■ Dataset content:
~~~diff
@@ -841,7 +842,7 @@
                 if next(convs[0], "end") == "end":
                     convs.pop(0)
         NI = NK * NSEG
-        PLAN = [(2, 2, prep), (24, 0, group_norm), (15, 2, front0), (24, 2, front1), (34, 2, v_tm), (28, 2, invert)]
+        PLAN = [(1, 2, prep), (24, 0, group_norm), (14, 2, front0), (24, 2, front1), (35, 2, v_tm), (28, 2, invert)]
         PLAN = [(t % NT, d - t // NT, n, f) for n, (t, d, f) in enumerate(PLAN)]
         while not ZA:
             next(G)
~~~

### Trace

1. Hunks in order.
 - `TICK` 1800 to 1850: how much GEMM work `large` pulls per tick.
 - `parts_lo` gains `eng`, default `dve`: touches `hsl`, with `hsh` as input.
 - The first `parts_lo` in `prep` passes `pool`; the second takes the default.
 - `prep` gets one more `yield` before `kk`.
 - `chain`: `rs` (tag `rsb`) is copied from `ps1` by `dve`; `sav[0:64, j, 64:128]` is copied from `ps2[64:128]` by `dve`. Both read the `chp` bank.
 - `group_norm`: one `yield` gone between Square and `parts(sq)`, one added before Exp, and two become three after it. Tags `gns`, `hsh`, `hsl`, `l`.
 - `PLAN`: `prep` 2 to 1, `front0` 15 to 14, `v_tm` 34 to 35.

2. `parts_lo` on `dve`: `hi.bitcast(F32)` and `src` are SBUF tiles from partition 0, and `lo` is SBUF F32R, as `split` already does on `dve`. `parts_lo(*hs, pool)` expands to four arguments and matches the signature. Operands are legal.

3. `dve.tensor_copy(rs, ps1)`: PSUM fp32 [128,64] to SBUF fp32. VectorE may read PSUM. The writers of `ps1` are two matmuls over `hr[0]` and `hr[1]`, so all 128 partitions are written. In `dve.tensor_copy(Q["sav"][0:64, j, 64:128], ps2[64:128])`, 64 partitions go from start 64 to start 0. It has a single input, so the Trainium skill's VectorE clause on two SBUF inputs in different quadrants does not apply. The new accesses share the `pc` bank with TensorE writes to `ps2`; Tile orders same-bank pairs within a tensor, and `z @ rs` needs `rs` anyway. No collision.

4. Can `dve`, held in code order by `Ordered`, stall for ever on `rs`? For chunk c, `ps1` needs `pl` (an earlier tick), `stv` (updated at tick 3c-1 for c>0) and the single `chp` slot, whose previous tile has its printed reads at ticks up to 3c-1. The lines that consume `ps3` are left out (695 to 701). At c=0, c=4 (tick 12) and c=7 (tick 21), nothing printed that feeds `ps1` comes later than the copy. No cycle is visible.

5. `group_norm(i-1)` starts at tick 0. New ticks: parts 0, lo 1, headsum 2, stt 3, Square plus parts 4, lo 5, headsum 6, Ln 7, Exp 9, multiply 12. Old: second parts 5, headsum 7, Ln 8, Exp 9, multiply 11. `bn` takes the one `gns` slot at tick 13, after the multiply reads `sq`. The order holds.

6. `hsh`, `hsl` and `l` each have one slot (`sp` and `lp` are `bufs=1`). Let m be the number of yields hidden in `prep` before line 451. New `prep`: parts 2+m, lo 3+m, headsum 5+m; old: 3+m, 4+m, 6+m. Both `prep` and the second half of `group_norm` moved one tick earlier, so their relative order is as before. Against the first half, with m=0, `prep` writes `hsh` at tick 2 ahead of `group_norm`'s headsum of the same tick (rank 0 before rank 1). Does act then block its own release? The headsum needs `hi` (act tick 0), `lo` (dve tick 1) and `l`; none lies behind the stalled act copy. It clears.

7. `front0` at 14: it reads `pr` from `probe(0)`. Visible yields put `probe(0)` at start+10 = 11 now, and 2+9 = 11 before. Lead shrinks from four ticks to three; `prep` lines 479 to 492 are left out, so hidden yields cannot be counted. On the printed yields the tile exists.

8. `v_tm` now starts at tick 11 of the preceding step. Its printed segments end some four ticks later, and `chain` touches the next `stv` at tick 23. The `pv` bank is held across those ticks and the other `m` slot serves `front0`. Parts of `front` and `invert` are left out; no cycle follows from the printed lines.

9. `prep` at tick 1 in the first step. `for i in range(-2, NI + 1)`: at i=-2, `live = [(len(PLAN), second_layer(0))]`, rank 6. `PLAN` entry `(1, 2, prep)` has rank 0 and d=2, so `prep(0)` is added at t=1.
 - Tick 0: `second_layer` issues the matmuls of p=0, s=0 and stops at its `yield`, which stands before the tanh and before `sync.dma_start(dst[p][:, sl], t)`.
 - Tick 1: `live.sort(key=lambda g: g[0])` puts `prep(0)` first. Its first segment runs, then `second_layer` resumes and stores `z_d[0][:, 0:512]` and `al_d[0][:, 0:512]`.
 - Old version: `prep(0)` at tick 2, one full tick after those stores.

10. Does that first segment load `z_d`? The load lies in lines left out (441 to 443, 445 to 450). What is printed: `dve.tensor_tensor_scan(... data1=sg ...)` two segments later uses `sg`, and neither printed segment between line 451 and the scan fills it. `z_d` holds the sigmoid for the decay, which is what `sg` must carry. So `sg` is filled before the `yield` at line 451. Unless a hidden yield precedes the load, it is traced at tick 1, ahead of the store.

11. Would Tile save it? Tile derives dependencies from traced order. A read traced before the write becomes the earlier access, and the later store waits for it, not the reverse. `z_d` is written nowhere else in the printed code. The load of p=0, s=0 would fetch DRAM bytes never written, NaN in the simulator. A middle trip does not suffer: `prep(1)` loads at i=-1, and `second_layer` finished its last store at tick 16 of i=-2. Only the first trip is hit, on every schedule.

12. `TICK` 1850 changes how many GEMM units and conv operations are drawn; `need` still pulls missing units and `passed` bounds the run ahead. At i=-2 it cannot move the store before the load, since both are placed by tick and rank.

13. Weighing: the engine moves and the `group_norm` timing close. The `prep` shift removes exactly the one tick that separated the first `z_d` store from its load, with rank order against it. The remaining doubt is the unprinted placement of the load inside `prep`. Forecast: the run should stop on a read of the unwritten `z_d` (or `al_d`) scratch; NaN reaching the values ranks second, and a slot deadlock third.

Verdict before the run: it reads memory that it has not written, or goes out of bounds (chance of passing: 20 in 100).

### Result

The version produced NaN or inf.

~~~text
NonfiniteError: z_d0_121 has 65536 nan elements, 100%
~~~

■ Action item: The expected answer is one number: the count of lines in the listing that include the string "bounds".

■ Answer to this exercise: 2